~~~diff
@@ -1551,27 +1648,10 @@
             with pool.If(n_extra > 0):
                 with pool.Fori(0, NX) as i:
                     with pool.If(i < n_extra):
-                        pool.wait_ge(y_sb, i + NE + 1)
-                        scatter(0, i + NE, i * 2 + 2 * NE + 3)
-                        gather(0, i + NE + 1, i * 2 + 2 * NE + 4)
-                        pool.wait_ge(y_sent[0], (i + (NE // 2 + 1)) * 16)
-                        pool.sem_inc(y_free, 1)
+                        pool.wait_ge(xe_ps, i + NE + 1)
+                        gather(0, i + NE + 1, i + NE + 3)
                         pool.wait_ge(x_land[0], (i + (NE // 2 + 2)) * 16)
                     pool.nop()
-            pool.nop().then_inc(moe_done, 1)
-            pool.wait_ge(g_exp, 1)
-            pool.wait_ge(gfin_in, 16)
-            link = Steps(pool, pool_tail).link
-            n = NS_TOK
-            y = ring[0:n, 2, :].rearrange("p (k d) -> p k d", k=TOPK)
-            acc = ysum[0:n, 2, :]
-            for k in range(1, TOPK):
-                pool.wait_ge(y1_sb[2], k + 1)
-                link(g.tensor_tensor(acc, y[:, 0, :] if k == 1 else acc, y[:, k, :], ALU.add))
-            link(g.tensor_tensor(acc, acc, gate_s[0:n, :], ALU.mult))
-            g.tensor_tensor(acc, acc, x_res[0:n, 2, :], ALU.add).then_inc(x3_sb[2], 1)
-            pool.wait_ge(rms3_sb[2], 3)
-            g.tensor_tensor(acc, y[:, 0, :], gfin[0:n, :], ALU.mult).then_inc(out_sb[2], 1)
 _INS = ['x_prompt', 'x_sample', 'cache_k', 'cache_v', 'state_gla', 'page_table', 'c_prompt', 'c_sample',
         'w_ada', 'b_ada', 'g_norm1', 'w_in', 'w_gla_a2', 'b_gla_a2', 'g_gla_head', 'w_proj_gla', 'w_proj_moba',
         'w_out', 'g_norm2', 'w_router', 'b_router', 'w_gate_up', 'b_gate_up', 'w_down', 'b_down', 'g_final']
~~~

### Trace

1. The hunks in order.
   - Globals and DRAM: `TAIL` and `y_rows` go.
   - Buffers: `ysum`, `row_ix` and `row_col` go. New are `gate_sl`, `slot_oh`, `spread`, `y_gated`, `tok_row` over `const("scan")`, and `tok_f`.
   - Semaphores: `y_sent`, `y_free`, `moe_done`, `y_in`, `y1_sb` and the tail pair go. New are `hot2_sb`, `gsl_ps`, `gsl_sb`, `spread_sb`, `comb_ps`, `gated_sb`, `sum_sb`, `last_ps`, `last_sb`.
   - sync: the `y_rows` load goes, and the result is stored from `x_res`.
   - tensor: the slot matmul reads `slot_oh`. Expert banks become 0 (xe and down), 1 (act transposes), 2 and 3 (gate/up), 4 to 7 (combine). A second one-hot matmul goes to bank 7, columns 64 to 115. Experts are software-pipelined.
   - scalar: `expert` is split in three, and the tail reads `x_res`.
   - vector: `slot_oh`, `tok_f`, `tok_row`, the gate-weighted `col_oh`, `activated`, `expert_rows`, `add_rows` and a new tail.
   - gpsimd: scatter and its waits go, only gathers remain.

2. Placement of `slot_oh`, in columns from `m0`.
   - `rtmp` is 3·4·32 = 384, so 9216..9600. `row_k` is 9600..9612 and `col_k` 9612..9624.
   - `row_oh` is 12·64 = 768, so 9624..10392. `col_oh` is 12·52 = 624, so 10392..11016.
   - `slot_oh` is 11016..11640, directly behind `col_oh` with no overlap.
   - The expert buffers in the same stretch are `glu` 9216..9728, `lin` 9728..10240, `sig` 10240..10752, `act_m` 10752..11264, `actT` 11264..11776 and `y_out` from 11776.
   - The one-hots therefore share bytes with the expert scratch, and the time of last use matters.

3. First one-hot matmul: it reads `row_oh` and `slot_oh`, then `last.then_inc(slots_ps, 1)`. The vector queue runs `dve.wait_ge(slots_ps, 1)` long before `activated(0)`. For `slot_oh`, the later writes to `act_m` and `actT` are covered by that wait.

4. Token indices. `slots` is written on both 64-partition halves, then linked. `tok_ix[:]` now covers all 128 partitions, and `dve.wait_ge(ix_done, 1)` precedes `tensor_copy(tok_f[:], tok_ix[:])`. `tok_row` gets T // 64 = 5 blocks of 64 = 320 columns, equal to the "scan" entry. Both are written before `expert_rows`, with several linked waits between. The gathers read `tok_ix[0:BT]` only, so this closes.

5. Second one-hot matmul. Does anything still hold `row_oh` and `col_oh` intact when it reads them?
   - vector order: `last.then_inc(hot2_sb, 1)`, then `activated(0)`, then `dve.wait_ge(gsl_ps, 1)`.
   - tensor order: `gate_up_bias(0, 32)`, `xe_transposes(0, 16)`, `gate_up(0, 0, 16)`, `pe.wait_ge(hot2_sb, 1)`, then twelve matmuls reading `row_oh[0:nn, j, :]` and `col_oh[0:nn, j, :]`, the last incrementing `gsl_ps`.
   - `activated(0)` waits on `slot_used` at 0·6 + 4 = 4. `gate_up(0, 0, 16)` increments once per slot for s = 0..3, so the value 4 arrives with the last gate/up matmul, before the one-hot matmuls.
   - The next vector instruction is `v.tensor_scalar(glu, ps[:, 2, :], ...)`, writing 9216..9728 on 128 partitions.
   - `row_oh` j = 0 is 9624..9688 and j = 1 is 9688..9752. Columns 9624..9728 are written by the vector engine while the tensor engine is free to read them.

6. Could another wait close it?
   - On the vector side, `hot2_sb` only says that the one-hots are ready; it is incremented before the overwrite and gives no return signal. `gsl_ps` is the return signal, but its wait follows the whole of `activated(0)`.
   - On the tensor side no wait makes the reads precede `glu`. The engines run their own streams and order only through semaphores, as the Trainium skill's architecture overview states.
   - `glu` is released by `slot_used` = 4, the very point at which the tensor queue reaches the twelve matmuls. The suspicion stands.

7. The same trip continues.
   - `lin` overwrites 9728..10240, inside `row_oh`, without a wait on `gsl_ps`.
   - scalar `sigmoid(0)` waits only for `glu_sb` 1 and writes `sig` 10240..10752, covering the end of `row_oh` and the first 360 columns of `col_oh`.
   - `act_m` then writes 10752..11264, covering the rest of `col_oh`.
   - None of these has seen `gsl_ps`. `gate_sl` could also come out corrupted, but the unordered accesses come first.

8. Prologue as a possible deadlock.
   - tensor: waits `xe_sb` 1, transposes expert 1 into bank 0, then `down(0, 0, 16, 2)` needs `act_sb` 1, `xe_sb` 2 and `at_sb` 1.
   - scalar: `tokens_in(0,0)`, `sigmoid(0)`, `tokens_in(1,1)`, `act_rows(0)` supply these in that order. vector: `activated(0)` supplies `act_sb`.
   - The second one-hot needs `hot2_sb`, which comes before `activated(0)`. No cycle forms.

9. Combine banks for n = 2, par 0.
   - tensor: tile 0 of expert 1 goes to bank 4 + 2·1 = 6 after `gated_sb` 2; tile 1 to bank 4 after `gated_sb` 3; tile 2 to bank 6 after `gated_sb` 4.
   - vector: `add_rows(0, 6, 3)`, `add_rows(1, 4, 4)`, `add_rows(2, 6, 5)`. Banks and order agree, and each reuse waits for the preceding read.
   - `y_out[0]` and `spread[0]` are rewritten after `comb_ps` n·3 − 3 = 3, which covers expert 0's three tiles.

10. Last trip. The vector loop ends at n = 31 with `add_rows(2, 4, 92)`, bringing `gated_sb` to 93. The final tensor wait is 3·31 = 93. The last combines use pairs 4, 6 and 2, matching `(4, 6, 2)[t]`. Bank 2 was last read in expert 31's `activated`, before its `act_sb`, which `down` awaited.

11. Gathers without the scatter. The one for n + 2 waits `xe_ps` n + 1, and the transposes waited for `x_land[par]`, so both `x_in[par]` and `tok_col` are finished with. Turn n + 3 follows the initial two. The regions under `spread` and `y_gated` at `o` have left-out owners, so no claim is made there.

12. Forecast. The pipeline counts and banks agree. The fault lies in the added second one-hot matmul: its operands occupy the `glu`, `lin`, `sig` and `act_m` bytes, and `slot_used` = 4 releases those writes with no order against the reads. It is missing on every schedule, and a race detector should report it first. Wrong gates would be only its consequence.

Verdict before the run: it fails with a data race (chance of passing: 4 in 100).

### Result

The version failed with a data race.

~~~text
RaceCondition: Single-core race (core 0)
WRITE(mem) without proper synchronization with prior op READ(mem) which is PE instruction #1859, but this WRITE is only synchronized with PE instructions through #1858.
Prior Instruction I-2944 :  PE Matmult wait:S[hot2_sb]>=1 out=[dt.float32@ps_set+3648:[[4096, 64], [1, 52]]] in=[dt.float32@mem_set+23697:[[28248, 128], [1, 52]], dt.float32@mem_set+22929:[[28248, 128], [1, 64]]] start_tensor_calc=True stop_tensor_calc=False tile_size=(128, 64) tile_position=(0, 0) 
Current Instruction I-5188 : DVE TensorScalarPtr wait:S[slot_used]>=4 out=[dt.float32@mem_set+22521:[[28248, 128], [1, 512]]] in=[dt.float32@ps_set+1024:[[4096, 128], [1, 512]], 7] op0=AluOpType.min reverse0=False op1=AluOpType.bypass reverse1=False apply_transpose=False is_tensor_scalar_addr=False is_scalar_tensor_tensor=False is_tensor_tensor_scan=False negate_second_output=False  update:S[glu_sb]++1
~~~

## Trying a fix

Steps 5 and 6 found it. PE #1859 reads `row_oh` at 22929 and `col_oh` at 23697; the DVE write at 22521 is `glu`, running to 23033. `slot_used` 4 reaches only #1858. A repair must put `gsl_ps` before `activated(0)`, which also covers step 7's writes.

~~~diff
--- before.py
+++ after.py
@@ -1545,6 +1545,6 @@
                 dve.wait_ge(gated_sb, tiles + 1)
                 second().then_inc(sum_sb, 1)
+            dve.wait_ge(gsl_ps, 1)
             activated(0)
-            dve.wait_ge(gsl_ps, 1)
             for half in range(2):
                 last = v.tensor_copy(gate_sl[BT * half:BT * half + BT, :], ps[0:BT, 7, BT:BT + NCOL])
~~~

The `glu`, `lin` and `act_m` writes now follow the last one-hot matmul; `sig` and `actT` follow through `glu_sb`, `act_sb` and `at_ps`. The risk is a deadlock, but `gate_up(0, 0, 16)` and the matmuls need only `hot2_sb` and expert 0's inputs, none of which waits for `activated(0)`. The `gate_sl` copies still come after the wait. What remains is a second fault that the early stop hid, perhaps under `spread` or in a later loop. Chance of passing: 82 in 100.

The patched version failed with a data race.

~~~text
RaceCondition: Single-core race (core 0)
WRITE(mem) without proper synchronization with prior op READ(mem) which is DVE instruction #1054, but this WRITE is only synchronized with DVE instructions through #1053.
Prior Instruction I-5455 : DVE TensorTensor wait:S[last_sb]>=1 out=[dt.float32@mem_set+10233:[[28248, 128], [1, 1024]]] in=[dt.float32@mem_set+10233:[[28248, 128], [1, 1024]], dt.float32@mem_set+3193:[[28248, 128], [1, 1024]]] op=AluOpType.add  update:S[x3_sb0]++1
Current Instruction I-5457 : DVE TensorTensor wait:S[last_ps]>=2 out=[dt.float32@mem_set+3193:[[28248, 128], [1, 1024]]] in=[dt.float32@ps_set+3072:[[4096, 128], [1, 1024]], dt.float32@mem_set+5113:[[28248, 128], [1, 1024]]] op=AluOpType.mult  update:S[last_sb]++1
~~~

* * *

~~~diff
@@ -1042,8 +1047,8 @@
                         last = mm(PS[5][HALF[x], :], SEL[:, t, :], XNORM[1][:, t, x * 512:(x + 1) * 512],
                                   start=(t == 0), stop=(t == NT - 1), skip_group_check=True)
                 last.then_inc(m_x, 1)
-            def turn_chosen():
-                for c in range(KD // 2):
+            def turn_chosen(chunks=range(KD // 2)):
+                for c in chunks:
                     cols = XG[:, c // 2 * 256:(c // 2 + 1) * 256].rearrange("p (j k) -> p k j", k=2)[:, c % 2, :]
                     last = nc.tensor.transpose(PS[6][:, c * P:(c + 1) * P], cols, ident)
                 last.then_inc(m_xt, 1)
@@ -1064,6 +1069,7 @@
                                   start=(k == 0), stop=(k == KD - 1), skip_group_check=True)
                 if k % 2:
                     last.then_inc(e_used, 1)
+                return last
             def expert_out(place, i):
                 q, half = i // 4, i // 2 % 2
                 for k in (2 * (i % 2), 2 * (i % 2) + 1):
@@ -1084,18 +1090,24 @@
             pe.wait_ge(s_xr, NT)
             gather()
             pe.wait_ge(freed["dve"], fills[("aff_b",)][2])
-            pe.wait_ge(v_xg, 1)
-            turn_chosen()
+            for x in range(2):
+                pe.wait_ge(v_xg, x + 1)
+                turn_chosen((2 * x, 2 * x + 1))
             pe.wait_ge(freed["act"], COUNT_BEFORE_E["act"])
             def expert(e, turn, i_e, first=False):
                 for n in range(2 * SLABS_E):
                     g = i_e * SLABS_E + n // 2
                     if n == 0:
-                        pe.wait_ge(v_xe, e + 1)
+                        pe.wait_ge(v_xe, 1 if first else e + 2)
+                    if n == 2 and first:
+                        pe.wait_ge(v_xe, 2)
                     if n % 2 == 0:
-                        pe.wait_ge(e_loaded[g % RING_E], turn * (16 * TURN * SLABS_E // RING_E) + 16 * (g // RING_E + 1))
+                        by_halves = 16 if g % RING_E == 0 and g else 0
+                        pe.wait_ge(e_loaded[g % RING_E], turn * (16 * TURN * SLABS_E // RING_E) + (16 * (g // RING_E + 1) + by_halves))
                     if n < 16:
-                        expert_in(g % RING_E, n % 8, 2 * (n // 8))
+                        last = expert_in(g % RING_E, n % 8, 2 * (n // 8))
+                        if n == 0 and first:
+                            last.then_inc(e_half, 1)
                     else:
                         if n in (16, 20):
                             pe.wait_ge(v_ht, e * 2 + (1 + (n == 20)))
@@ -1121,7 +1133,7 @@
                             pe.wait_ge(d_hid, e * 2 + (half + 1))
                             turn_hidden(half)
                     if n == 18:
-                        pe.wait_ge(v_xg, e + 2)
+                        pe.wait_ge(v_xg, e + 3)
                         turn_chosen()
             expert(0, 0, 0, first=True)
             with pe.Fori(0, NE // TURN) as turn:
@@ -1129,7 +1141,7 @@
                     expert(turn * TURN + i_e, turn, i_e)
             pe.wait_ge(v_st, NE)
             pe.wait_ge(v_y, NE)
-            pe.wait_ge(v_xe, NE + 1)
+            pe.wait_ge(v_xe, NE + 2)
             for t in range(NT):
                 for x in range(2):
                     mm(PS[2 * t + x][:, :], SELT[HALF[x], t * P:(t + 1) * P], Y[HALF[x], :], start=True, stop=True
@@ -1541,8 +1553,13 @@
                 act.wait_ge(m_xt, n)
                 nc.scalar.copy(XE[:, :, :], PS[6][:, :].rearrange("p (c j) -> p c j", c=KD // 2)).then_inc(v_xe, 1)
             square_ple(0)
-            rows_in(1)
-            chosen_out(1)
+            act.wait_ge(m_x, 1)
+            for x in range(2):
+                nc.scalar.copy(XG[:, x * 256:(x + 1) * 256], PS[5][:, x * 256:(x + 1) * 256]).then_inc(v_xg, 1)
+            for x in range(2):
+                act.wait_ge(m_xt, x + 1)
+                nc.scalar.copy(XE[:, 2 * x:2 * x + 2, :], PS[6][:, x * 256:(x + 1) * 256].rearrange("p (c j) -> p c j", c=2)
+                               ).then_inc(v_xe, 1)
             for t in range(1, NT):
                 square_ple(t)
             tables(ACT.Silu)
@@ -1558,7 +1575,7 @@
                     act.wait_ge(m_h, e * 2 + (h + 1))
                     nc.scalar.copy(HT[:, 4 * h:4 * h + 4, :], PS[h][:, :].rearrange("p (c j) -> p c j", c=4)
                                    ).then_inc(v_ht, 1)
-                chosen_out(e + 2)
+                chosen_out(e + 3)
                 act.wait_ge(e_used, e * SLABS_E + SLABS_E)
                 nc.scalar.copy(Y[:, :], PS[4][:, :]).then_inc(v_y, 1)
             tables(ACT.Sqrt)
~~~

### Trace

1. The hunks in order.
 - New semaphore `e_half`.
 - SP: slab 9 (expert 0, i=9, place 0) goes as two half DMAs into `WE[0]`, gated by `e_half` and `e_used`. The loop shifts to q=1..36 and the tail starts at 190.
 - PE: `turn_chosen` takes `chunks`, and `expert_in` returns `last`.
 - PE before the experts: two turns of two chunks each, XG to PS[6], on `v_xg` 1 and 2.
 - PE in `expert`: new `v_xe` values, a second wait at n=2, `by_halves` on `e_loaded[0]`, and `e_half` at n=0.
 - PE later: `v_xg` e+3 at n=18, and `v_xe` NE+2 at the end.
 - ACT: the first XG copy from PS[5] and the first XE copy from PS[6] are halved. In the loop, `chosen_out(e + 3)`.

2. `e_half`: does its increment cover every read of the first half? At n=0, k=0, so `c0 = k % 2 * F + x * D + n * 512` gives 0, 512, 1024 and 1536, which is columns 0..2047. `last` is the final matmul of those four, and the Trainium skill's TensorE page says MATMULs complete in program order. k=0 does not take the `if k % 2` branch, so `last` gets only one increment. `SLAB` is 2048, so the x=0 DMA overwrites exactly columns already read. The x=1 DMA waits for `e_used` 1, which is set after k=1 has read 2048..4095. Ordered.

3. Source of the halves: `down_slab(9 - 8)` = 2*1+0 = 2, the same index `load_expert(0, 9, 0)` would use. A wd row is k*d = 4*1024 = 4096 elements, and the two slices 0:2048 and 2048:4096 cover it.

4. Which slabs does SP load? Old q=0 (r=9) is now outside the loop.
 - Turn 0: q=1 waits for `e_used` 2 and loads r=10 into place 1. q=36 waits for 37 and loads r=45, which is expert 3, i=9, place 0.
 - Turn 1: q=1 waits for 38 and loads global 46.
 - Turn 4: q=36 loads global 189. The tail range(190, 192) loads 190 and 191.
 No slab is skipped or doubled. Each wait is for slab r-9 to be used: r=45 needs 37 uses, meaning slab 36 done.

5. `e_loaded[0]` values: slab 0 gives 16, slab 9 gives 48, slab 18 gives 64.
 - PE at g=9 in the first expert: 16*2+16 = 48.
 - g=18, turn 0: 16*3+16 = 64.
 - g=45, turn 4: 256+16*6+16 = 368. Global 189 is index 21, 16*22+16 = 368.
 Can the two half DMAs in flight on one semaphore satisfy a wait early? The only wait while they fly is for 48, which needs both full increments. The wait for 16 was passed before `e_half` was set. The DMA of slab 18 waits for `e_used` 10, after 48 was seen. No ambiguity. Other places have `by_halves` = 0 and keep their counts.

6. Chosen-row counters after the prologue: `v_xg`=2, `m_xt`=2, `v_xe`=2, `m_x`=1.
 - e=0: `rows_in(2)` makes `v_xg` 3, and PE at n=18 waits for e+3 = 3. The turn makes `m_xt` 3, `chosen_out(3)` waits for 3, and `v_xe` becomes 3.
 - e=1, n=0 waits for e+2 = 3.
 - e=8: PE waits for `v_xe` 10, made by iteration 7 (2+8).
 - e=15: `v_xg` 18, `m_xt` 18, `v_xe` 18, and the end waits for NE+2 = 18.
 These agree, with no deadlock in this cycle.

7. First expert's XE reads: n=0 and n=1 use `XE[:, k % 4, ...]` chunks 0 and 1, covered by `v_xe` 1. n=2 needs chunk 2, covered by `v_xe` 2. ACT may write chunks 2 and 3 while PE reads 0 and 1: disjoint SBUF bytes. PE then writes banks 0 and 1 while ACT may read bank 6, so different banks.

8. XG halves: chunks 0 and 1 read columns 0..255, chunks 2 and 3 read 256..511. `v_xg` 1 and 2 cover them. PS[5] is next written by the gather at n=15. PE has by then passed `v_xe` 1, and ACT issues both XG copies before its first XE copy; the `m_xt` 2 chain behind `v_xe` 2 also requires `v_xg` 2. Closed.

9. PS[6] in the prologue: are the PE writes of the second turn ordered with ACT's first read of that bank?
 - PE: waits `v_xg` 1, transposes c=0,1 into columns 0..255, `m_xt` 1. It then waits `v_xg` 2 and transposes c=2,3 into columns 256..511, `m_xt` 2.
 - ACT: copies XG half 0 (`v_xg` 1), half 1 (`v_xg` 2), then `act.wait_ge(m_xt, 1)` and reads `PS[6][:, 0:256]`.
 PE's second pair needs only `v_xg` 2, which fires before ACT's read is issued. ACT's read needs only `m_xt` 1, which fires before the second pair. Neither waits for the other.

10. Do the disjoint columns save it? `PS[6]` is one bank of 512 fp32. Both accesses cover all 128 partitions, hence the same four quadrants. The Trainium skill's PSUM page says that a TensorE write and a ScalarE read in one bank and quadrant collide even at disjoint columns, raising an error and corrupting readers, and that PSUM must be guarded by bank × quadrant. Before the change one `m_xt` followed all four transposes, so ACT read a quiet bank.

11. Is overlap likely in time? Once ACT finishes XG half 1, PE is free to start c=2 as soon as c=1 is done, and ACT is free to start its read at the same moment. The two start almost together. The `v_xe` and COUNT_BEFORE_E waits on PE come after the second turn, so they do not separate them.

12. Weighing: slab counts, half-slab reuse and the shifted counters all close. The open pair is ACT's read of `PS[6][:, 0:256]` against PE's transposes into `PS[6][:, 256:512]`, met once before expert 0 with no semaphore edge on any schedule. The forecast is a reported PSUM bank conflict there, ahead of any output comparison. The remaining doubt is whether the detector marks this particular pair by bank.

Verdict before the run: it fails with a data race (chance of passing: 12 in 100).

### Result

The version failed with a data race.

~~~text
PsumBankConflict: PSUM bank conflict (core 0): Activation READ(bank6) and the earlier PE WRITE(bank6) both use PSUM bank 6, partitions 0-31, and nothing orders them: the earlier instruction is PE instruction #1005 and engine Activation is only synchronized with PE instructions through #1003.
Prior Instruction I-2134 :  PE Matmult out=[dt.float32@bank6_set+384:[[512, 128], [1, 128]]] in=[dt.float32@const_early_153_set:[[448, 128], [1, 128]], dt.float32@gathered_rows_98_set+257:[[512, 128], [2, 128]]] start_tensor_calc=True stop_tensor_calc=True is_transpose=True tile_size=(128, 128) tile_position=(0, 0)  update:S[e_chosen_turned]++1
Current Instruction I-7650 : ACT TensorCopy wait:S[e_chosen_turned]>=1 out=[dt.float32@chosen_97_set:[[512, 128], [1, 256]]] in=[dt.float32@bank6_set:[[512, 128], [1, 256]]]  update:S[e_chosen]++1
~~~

---

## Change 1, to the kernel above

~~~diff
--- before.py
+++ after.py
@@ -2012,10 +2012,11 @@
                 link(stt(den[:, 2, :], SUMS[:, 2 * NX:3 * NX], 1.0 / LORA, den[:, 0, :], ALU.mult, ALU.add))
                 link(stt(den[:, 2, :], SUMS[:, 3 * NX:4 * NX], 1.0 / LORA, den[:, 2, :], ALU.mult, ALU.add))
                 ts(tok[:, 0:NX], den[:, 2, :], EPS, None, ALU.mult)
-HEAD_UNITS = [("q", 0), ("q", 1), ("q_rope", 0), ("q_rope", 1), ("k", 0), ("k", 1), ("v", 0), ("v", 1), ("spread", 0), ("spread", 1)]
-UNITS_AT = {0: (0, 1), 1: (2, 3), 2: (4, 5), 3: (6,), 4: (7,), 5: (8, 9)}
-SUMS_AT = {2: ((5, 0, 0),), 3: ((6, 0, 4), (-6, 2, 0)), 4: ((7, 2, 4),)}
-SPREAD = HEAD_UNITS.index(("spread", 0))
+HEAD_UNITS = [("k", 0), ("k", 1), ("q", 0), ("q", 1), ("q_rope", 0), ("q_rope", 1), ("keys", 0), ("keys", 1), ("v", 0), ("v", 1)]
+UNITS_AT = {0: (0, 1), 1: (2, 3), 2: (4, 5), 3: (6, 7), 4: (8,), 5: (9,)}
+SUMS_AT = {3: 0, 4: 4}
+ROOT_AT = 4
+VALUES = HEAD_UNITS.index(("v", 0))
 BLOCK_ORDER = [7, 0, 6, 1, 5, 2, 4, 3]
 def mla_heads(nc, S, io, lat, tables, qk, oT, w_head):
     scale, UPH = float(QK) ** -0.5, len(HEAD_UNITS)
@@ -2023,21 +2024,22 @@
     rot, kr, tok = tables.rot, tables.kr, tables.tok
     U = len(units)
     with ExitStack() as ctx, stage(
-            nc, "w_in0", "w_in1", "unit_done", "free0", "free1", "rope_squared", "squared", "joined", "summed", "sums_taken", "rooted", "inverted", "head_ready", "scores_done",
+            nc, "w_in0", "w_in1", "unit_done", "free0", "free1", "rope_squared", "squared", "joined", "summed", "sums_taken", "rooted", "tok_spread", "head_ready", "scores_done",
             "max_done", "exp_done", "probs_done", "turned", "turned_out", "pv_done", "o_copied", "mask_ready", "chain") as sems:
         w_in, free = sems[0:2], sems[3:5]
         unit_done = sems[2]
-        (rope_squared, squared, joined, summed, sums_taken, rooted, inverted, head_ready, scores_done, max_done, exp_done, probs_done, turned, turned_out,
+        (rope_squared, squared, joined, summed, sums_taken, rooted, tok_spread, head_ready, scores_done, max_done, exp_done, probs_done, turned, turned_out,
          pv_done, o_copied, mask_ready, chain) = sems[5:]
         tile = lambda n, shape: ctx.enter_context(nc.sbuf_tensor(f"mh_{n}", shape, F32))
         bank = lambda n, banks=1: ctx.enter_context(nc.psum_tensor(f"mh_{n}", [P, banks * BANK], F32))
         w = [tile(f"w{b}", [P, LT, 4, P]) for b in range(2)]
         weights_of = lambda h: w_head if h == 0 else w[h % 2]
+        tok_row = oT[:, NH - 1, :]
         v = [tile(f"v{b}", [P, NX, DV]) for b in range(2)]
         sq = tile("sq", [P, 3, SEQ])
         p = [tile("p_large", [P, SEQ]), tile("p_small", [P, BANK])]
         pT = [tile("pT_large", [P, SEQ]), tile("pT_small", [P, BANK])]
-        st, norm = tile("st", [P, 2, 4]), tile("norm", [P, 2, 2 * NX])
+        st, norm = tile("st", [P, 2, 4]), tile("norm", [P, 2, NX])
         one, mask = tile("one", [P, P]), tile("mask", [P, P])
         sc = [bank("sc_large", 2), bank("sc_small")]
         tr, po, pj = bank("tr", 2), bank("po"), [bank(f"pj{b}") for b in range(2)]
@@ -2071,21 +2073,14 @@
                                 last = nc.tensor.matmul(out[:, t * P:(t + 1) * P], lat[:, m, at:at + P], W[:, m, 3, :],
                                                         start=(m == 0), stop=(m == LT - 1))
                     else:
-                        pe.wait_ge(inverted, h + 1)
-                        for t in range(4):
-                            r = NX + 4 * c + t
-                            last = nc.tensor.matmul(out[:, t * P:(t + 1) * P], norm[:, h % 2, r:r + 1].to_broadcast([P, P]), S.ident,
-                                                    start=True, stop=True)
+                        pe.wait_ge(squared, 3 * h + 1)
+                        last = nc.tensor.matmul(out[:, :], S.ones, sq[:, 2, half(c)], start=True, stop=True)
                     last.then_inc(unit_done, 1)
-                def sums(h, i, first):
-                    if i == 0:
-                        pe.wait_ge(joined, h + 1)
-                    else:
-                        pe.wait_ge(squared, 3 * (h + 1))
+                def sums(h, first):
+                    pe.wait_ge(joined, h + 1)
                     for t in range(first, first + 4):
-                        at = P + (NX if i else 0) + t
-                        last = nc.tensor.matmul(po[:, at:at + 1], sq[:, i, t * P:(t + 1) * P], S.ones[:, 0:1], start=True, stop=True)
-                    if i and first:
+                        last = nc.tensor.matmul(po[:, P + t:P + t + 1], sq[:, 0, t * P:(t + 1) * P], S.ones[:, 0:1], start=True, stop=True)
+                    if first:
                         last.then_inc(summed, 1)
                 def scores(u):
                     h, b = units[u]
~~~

** EXERCISE REQUIREMENTS **
Check each line of the data above for the word "disjoint" and say how many lines contain it, giving nothing besides the number.

** YOUR RESPONSE **
2